Work instruction:
Check each line of the entries for "share" and report the ones that have it.

Stored items:
/---

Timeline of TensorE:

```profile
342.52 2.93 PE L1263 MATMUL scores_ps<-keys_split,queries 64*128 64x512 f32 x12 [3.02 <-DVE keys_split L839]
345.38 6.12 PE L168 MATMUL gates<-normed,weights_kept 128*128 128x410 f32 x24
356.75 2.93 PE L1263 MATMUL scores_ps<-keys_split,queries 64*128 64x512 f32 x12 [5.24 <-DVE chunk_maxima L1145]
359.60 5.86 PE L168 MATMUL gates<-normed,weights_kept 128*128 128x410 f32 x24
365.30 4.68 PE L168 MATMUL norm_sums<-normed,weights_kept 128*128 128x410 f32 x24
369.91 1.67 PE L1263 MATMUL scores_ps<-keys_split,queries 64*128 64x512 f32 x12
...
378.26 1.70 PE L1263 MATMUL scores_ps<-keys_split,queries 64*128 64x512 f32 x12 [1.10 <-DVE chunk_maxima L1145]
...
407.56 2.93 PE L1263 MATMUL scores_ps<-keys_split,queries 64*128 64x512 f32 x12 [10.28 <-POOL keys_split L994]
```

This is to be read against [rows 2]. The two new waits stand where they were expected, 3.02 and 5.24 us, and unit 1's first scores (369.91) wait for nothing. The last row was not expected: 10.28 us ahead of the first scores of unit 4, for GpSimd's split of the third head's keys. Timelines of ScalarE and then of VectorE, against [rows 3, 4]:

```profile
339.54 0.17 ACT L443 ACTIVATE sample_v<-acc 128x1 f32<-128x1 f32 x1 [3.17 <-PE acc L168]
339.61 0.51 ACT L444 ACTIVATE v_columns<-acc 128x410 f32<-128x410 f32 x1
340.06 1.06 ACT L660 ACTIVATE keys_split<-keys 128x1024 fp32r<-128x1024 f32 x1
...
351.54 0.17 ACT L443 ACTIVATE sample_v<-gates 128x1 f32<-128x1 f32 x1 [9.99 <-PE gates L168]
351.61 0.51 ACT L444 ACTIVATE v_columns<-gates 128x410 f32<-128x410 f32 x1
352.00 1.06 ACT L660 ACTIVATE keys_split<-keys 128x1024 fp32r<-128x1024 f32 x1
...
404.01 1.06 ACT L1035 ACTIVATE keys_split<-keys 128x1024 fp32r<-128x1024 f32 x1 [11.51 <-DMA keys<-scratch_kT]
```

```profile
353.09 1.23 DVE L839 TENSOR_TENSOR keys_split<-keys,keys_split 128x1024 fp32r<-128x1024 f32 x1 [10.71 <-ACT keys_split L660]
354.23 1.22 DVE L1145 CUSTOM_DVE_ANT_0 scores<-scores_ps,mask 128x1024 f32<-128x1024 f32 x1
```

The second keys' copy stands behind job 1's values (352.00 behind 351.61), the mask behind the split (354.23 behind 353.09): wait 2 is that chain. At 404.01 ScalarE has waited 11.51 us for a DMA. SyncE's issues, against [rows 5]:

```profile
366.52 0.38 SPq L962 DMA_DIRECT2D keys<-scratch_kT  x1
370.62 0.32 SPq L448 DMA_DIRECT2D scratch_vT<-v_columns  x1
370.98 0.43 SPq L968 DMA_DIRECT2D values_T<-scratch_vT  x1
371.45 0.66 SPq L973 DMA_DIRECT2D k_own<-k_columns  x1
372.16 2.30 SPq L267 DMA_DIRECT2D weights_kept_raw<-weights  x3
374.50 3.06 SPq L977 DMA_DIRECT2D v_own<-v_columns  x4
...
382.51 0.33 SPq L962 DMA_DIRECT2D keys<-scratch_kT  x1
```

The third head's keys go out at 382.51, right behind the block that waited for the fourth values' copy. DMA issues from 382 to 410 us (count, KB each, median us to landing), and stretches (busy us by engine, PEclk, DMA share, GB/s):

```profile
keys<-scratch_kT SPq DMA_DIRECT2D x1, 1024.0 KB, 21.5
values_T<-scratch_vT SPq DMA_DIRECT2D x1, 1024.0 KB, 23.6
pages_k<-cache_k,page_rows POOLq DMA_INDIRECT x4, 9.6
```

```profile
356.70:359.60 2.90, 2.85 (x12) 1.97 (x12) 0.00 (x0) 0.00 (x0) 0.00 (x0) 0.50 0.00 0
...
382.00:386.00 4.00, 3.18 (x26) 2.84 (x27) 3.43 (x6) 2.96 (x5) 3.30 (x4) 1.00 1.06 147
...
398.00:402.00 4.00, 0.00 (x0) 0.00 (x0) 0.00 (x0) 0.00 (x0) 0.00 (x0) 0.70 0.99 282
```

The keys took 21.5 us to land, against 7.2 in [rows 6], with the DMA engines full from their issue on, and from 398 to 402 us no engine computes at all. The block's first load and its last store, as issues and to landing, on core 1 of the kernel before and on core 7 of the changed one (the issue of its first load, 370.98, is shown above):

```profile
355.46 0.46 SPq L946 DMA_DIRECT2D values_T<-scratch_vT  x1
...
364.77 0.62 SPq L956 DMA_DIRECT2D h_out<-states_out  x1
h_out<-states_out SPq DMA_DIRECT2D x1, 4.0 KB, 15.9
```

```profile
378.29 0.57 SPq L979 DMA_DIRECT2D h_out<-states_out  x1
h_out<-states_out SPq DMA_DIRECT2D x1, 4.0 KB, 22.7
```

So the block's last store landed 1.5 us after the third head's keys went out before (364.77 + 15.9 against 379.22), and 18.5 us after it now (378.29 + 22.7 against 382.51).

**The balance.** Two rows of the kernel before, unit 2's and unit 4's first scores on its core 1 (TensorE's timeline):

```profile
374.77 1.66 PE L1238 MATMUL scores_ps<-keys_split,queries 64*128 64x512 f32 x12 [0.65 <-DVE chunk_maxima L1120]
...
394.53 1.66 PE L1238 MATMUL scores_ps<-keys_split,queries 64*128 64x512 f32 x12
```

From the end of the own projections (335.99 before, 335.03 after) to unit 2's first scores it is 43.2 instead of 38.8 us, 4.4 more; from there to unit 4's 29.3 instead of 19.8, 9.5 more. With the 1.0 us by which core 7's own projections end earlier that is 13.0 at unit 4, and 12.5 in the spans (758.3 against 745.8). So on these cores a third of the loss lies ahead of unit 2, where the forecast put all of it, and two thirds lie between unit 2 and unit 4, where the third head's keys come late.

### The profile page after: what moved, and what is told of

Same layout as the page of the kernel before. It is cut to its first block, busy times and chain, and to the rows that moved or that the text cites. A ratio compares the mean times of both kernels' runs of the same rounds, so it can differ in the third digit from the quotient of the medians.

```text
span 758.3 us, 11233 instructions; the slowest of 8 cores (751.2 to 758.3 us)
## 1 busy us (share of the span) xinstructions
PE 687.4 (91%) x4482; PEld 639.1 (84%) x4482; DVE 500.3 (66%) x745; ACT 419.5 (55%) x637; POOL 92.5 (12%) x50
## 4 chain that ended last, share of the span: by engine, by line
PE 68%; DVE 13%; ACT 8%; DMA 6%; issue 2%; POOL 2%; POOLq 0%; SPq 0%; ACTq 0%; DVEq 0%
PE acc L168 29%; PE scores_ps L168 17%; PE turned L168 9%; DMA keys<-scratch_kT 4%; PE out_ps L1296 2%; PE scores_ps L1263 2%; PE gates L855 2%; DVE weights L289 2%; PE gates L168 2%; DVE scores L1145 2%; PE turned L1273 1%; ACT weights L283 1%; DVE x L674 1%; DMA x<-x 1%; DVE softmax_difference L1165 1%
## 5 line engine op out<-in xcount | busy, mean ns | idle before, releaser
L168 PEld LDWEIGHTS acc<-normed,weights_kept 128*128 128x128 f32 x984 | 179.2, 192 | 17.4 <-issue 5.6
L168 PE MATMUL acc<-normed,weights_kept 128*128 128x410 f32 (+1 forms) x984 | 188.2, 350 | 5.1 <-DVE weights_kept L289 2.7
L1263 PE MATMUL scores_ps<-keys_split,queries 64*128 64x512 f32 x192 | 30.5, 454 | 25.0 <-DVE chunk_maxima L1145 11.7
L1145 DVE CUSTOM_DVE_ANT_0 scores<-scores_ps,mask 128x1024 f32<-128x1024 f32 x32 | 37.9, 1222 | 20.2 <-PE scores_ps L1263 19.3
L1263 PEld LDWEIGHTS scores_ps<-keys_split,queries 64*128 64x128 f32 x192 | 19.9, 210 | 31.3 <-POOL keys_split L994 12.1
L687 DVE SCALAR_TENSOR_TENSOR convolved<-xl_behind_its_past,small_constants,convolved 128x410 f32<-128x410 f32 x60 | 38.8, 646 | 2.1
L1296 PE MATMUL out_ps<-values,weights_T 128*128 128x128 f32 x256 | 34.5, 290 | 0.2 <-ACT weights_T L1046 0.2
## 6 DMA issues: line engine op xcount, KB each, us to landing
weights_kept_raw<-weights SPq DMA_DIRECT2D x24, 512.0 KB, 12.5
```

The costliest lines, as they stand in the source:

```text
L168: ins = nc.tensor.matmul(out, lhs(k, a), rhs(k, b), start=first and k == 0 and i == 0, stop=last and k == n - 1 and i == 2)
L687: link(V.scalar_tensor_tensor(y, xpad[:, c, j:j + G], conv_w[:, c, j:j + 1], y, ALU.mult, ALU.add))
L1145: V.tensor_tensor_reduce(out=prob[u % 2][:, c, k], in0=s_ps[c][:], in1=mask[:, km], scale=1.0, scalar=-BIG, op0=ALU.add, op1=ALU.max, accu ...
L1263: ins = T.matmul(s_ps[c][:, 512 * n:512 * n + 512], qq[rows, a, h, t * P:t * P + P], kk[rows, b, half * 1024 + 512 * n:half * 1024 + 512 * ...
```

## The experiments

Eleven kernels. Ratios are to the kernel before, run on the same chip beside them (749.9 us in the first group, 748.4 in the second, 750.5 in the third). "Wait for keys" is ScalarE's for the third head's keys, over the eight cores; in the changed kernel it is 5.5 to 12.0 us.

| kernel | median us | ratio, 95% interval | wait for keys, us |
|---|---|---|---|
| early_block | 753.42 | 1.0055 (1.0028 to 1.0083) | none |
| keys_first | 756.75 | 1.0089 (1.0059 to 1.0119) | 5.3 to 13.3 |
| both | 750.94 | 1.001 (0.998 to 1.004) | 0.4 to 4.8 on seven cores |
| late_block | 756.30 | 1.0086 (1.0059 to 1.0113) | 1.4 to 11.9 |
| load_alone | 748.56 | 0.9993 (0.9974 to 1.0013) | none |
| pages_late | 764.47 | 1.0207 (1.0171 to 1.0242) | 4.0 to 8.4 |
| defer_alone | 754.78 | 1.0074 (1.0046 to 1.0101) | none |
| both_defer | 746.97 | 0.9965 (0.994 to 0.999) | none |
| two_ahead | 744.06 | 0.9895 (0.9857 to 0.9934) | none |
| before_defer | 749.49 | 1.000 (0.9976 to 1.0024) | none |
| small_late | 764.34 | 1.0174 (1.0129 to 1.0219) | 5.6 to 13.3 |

\---

Response:
The third head's keys go out at 382.51, right behind the block that waited for the fourth values' copy. DMA issues from 382 to 410 us (count, KB each, median us to landing), and stretches (busy us by engine, PEclk, DMA share, GB/s):
## 1 busy us (share of the span) xinstructions
## 4 chain that ended last, share of the span: by engine, by line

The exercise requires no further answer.